WHAT THIS TASK INVOLVES: The word "split" appears in some lines of the entries. Say how many, and give nothing but the number.

--- DATA SHOWN Enclosed Below ---

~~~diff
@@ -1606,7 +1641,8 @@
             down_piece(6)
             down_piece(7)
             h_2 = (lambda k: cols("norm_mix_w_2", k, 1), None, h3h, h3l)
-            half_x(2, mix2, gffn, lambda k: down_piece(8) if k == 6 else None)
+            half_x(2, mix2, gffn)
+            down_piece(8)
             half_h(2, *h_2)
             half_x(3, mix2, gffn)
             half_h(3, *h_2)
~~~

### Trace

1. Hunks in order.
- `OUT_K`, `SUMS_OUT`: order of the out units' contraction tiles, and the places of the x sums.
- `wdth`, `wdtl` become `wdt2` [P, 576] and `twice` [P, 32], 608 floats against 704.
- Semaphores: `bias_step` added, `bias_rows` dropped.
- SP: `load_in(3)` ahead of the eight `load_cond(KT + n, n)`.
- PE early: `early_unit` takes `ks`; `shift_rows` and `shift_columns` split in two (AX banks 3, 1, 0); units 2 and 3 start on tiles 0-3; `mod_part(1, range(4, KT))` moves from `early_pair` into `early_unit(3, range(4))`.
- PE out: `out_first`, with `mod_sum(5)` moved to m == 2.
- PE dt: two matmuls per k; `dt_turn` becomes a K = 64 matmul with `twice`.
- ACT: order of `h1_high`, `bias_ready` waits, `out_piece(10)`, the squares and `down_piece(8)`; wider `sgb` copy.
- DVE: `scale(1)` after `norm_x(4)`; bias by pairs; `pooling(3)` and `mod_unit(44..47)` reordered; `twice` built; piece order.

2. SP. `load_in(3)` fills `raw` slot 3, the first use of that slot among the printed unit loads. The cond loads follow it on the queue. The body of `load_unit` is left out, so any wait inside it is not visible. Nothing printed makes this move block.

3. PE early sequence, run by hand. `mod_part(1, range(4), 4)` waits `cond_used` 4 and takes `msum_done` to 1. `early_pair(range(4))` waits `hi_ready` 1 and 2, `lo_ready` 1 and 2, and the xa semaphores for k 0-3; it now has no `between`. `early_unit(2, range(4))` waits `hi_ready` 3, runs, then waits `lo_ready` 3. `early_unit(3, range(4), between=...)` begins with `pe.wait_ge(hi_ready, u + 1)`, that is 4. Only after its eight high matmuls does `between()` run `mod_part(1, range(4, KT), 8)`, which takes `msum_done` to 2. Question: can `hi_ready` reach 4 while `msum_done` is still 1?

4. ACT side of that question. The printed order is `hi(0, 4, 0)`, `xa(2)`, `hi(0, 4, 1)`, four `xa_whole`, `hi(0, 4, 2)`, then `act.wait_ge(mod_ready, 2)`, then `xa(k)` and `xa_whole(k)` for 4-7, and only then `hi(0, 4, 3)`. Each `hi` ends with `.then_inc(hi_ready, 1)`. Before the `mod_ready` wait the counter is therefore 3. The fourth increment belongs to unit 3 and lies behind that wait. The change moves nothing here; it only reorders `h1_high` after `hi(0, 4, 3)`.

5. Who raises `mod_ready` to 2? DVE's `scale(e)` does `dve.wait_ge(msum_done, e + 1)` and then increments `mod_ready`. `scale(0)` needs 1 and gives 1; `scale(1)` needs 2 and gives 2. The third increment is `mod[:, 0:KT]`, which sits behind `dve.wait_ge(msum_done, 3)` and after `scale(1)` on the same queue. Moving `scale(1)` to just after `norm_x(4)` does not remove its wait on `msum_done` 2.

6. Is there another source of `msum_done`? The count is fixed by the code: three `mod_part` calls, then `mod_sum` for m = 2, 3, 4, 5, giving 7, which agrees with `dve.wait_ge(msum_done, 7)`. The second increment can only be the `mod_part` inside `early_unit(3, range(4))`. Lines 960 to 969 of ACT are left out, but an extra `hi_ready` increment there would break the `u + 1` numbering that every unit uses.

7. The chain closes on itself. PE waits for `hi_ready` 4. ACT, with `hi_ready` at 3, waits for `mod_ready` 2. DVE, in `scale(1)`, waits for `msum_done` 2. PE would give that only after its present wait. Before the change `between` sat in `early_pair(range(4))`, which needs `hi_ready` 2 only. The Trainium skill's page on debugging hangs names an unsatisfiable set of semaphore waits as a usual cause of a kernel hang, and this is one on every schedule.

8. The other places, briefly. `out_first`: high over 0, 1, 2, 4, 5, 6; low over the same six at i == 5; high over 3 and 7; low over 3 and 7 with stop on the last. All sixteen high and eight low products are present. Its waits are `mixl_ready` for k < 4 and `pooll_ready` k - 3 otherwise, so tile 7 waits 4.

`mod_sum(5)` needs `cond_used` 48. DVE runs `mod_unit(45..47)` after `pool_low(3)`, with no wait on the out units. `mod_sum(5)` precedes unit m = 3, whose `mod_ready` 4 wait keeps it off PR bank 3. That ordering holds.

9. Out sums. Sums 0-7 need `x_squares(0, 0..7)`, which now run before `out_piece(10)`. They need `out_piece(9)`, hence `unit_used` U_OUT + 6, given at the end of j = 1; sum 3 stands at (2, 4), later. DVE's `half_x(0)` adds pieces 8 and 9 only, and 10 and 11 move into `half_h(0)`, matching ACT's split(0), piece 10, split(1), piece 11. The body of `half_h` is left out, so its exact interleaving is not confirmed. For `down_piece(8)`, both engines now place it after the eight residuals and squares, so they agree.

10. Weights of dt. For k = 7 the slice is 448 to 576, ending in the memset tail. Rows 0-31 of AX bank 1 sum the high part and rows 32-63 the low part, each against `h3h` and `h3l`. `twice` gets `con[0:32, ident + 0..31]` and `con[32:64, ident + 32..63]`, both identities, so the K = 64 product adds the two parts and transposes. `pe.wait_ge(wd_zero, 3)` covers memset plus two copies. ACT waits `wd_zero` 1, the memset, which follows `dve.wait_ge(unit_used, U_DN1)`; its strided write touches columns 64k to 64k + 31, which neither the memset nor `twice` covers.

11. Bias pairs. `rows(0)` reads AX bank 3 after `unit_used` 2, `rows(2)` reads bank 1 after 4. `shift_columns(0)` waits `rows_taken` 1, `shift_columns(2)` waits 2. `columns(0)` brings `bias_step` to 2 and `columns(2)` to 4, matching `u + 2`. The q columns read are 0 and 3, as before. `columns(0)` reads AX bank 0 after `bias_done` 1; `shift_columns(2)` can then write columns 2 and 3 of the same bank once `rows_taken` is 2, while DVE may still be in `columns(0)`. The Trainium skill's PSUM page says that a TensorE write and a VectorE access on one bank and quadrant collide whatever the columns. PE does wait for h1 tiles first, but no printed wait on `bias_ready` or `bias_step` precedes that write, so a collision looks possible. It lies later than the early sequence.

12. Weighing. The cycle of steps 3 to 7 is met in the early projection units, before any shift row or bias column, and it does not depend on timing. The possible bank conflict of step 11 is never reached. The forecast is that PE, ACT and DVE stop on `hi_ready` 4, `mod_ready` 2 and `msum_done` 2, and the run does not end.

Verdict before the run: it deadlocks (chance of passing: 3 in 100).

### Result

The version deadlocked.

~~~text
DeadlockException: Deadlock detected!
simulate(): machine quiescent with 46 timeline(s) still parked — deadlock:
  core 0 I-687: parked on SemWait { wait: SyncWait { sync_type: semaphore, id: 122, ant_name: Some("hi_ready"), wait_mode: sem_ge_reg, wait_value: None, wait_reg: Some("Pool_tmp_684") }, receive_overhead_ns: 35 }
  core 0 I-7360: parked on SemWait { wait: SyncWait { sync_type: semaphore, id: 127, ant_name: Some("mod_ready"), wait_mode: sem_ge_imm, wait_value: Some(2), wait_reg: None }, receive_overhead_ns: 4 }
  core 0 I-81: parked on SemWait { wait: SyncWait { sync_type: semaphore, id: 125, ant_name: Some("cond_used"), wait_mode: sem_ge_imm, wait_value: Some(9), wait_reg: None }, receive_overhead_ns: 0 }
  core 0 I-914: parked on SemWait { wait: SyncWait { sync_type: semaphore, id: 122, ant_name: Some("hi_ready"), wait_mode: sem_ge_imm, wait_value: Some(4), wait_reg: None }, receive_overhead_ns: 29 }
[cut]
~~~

--- End of Enclosed DATA SHOWN ---

REPLY: 2